** INSTRUCTIONS FOR THE TASK **
In the entries below, find the line with "- Stats use" and print exactly every line from there up to and including the line with "- Final stores", with no other lines.

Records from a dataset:
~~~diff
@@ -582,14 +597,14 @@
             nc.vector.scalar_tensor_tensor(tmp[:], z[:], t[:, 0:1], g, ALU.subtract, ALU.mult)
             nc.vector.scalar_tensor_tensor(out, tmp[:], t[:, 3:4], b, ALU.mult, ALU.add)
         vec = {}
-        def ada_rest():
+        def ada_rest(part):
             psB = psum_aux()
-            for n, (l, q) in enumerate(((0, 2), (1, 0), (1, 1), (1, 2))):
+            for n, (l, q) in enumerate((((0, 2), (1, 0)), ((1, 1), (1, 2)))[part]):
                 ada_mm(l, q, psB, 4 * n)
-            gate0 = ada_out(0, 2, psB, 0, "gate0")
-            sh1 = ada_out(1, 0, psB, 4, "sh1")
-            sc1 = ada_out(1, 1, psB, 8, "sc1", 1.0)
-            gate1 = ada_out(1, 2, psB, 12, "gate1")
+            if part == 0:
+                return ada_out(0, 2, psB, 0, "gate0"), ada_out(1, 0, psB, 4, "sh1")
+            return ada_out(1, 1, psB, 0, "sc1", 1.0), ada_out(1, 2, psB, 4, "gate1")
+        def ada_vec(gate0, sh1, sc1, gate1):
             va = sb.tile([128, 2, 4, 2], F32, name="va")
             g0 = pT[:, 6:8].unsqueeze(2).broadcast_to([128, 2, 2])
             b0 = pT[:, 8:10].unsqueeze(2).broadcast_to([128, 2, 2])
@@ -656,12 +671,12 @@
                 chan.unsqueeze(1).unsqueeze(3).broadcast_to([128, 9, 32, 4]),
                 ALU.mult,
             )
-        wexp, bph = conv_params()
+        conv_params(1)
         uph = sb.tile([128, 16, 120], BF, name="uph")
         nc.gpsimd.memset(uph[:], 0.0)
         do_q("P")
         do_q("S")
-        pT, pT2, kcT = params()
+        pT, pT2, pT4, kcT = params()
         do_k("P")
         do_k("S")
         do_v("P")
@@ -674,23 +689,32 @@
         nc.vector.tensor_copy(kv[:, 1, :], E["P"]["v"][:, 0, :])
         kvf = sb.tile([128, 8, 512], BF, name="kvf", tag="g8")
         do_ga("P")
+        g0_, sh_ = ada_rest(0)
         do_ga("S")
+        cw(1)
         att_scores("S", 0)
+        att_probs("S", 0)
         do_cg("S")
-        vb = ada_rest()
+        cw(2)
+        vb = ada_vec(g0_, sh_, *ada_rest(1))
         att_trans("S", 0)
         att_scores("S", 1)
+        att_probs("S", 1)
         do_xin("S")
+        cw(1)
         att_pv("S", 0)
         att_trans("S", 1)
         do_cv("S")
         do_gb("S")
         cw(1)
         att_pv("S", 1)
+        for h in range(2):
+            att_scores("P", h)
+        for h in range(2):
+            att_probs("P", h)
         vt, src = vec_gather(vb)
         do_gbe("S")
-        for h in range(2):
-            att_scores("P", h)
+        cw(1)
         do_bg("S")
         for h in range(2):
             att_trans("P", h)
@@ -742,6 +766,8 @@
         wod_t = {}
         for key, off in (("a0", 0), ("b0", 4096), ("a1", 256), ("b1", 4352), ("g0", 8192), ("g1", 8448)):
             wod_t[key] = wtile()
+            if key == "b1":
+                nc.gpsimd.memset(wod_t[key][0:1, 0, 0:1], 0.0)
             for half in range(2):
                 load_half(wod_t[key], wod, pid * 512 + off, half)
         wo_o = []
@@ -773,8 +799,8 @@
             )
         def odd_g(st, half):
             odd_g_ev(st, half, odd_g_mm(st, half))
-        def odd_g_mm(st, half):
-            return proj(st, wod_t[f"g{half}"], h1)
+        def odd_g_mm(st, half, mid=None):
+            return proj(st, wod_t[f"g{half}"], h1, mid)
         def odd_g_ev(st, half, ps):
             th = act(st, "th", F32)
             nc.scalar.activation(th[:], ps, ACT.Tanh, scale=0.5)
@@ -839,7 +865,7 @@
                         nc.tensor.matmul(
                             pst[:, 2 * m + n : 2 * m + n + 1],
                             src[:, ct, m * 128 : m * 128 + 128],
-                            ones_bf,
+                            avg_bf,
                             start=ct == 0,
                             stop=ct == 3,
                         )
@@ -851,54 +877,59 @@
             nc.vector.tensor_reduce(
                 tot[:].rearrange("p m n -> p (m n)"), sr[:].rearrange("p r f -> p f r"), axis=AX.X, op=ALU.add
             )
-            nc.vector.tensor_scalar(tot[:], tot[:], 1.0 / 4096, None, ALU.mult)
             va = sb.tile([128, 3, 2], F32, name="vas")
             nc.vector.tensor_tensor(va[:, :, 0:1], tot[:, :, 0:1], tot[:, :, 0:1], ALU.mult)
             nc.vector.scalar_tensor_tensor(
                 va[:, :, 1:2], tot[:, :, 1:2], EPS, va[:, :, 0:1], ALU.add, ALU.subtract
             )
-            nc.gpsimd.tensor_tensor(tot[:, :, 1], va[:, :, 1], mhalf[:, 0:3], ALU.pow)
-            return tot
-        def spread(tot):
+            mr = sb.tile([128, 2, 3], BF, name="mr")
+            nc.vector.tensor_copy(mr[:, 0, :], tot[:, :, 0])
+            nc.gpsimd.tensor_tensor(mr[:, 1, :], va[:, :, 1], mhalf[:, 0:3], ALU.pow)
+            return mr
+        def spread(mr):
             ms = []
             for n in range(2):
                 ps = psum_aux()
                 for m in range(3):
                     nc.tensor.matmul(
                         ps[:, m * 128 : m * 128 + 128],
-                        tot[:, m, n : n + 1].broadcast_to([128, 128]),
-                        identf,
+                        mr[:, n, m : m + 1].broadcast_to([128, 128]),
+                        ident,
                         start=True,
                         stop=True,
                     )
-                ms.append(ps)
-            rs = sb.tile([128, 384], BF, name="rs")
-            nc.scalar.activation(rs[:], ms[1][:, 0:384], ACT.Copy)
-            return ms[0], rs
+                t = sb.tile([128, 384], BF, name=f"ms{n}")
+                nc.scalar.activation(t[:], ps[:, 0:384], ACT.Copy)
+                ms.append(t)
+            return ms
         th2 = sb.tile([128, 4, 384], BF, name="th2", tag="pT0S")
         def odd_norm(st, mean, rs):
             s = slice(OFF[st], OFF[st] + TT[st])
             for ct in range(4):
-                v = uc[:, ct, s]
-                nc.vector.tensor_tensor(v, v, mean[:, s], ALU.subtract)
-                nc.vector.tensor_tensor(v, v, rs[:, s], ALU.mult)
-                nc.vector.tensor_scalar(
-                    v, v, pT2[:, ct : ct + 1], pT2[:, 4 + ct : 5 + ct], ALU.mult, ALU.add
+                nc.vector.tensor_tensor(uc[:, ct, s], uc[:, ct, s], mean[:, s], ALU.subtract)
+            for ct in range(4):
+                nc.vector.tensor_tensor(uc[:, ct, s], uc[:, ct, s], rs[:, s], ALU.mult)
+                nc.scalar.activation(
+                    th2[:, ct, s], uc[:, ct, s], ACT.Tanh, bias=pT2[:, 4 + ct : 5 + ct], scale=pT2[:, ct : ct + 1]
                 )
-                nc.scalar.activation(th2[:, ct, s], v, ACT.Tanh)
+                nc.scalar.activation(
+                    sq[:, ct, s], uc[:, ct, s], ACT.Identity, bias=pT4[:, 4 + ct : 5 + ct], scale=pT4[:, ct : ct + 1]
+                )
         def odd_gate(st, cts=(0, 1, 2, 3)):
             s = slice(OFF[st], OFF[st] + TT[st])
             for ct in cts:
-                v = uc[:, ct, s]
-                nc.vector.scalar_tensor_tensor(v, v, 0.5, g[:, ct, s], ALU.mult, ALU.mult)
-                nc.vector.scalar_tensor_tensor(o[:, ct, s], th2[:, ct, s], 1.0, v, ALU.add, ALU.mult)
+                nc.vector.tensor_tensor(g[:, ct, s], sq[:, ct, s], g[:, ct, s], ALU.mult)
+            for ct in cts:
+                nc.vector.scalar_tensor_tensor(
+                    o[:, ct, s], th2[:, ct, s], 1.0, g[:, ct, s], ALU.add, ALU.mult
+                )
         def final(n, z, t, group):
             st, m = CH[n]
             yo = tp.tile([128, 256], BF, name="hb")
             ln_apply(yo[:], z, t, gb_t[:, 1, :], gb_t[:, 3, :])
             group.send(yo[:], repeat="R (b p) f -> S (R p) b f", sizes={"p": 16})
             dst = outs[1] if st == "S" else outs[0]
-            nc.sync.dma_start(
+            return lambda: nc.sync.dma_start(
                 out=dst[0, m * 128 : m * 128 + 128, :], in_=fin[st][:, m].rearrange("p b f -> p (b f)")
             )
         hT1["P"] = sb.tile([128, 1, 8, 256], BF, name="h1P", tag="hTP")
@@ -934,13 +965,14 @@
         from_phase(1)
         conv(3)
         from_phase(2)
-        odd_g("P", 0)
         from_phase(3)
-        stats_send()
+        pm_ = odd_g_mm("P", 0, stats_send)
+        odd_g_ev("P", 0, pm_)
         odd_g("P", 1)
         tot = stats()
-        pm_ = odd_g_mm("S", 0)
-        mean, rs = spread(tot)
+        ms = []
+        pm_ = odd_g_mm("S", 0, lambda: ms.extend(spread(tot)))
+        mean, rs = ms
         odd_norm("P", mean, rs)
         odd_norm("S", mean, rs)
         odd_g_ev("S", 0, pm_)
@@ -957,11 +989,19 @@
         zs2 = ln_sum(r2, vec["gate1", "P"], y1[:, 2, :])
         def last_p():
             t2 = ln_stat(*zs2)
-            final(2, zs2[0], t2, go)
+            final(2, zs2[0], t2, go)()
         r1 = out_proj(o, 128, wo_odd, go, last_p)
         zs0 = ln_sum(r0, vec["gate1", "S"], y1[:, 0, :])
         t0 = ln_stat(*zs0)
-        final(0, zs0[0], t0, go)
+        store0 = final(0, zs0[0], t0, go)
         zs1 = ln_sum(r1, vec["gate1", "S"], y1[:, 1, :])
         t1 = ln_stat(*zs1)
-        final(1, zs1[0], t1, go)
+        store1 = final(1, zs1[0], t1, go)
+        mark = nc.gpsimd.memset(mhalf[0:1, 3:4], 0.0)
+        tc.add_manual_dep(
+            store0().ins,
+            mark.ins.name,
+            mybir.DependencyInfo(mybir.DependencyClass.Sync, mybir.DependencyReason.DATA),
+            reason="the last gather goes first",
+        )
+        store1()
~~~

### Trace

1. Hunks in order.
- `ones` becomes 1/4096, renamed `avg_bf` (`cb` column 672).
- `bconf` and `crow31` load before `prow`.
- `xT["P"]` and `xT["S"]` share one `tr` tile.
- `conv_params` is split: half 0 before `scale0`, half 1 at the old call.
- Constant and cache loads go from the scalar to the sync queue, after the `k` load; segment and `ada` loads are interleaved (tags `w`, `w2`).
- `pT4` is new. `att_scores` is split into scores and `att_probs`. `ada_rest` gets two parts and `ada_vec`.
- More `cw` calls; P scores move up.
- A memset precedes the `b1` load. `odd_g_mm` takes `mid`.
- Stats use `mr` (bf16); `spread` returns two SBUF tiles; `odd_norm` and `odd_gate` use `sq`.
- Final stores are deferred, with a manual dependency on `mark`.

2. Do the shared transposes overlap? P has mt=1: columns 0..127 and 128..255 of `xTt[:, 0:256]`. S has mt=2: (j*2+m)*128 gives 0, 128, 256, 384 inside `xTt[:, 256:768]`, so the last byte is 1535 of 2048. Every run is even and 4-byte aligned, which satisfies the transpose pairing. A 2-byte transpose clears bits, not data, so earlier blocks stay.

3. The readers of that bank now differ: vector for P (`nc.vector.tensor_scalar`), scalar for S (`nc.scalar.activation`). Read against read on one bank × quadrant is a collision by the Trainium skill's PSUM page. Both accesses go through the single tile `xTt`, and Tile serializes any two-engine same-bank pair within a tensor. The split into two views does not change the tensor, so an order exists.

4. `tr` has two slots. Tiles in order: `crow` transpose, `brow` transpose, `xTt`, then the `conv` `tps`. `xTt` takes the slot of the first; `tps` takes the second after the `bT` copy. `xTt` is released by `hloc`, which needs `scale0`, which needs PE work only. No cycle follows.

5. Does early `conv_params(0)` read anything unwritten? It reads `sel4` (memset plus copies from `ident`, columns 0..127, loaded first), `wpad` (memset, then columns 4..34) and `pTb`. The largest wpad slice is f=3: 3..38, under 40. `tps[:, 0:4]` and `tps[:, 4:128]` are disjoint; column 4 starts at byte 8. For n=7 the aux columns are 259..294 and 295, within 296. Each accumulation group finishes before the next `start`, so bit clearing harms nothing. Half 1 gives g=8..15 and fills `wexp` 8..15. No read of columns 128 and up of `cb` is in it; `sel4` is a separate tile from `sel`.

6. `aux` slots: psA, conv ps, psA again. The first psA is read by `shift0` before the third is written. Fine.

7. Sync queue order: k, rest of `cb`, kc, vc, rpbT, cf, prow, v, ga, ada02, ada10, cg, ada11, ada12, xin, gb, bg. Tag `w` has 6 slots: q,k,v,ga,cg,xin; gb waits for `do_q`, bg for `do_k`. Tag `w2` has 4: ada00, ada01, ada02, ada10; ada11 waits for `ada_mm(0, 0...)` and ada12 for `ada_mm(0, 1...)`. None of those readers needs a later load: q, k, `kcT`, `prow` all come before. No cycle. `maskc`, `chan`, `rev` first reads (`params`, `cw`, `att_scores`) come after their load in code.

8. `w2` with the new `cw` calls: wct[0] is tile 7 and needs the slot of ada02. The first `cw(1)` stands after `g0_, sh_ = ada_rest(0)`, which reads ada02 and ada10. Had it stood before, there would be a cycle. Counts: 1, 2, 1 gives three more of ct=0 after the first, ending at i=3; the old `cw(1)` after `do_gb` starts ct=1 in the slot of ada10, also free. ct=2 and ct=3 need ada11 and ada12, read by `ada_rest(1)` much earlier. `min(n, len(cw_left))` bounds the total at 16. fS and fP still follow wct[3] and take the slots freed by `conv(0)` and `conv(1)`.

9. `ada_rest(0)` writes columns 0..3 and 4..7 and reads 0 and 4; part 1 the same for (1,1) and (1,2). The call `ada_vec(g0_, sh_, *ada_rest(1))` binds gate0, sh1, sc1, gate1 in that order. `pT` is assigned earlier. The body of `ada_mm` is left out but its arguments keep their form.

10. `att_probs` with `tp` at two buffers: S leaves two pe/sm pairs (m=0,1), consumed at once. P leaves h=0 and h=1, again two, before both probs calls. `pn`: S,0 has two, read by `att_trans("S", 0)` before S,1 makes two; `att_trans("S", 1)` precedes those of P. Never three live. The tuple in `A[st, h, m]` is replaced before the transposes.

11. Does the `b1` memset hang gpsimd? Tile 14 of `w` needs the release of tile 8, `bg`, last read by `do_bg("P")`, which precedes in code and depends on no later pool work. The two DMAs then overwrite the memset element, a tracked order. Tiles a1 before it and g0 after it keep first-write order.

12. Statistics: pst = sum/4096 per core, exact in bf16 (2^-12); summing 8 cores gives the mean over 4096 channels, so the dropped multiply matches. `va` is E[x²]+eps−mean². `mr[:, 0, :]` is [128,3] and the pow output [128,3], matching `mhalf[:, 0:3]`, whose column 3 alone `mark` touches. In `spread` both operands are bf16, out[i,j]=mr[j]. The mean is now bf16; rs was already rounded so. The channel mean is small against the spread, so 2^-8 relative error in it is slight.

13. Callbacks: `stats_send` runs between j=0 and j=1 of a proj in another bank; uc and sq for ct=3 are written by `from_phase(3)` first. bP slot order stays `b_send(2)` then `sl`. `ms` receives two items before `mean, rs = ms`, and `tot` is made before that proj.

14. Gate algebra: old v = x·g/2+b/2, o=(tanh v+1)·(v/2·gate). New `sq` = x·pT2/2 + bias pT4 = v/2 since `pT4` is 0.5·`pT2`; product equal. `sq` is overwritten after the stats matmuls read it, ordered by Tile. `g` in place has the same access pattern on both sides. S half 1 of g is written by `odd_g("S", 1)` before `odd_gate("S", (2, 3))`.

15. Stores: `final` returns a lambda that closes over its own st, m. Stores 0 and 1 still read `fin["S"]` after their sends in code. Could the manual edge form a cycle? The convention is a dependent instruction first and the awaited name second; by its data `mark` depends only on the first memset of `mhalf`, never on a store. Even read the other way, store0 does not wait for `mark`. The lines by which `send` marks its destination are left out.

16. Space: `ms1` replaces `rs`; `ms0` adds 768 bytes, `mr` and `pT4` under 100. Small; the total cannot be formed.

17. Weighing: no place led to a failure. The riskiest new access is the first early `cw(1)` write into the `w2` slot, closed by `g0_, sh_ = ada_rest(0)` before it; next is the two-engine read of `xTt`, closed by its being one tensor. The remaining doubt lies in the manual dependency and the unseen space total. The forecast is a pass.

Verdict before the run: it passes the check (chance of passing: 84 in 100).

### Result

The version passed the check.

** ANSWER TO THIS EXERCISE **
- Stats use `mr` (bf16); `spread` returns two SBUF tiles; `odd_norm` and `odd_gate` use `sq`.
- Final stores are deferred, with a manual dependency on `mark`.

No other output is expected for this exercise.